Your task is to filter the entries and copy every line containing the string "becomes".

━━━━━ RECORD EXTRACTS ━━━━━

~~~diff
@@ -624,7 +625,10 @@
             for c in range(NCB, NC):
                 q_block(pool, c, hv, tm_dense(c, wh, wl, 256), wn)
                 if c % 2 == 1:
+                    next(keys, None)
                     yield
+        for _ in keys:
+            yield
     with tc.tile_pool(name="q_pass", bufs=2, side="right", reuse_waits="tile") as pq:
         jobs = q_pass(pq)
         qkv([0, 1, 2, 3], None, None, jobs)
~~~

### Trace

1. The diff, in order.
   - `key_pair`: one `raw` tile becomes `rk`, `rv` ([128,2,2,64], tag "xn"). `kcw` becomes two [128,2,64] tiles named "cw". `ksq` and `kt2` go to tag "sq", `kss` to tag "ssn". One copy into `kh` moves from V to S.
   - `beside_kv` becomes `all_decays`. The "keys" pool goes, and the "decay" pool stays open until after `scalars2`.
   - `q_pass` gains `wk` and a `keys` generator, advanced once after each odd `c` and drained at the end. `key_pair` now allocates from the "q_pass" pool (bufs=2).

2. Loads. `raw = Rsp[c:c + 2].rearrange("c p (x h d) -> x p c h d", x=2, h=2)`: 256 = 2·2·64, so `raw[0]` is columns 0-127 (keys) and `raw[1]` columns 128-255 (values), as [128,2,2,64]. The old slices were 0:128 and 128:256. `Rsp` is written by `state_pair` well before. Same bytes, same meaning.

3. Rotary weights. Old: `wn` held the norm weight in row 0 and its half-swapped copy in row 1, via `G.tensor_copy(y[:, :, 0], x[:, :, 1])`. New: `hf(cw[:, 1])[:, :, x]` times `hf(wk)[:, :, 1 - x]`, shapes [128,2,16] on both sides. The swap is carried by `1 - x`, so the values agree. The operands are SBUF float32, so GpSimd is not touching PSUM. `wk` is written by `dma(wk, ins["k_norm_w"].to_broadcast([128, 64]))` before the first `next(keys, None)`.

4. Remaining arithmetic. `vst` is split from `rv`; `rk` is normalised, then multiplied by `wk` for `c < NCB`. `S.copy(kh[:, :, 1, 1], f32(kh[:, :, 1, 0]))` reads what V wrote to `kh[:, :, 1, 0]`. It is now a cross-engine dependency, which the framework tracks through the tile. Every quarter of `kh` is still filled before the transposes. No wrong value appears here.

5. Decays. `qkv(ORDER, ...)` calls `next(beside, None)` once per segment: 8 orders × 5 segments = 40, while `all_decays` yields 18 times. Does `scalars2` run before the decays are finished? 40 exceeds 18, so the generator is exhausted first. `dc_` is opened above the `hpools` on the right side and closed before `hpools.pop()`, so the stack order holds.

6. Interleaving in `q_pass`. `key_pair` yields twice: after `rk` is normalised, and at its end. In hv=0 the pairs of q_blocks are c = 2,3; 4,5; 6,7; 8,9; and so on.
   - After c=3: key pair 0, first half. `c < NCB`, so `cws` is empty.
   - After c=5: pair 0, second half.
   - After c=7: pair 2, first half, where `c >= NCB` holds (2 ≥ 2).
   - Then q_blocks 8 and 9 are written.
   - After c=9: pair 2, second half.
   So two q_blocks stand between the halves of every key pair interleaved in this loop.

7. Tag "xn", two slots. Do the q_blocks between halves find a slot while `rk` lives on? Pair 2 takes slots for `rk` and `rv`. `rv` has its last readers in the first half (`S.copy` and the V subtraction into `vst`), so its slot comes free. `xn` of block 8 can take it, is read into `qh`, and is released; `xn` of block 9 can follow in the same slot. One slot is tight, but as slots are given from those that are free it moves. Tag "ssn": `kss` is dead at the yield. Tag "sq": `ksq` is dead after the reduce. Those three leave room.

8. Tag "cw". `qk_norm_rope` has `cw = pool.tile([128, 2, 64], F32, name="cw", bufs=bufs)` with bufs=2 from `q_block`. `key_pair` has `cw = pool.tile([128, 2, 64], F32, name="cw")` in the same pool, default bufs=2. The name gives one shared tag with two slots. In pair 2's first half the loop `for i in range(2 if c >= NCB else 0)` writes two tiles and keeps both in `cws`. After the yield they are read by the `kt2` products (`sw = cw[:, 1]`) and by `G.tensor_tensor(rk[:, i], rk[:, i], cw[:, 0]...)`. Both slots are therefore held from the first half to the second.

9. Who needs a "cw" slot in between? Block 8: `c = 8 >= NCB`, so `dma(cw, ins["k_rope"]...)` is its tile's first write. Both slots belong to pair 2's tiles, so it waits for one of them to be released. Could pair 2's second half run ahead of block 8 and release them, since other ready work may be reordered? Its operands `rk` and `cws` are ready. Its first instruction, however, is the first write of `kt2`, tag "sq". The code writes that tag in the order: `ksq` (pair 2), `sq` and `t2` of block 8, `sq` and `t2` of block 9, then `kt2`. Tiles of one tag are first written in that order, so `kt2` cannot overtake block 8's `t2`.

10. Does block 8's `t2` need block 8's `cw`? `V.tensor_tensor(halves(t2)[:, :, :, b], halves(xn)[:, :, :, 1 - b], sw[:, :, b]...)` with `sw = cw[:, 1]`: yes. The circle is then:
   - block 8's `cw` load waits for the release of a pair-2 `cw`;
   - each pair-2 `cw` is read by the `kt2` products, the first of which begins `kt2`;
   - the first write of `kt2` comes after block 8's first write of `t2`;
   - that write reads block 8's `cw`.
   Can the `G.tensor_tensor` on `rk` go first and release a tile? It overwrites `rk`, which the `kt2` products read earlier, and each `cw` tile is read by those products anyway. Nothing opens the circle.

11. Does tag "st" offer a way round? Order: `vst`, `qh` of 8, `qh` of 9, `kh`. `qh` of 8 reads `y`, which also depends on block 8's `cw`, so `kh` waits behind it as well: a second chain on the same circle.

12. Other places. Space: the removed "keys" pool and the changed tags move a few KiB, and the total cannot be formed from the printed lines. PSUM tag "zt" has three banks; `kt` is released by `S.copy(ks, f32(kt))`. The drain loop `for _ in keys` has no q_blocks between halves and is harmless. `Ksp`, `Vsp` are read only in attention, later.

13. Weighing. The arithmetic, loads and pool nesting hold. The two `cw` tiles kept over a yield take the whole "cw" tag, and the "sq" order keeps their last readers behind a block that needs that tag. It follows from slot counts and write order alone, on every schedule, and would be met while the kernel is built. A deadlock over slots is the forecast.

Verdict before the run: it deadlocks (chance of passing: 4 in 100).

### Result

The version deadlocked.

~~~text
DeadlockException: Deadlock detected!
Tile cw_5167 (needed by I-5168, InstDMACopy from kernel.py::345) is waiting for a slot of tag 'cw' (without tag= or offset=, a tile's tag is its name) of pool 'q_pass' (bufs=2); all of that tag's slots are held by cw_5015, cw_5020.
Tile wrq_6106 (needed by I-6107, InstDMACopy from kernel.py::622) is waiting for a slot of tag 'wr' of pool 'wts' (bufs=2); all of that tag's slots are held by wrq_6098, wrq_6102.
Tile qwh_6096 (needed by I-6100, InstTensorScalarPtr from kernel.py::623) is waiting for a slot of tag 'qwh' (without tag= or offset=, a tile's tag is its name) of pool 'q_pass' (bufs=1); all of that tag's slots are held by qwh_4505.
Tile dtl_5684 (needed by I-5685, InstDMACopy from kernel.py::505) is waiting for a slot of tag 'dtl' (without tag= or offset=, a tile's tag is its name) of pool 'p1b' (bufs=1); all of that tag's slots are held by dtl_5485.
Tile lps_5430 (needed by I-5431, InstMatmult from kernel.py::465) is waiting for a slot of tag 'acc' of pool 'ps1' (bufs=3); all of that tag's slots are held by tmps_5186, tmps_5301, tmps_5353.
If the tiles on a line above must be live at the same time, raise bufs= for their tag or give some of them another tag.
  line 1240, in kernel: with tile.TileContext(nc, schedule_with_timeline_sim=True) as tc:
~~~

━━━━━

*REPLY*.
   - `key_pair`: one `raw` tile becomes `rk`, `rv` ([128,2,2,64], tag "xn"). `kcw` becomes two [128,2,64] tiles named "cw". `ksq` and `kt2` go to tag "sq", `kss` to tag "ssn". One copy into `kh` moves from V to S.
   - `beside_kv` becomes `all_decays`. The "keys" pool goes, and the "decay" pool stays open until after `scalars2`.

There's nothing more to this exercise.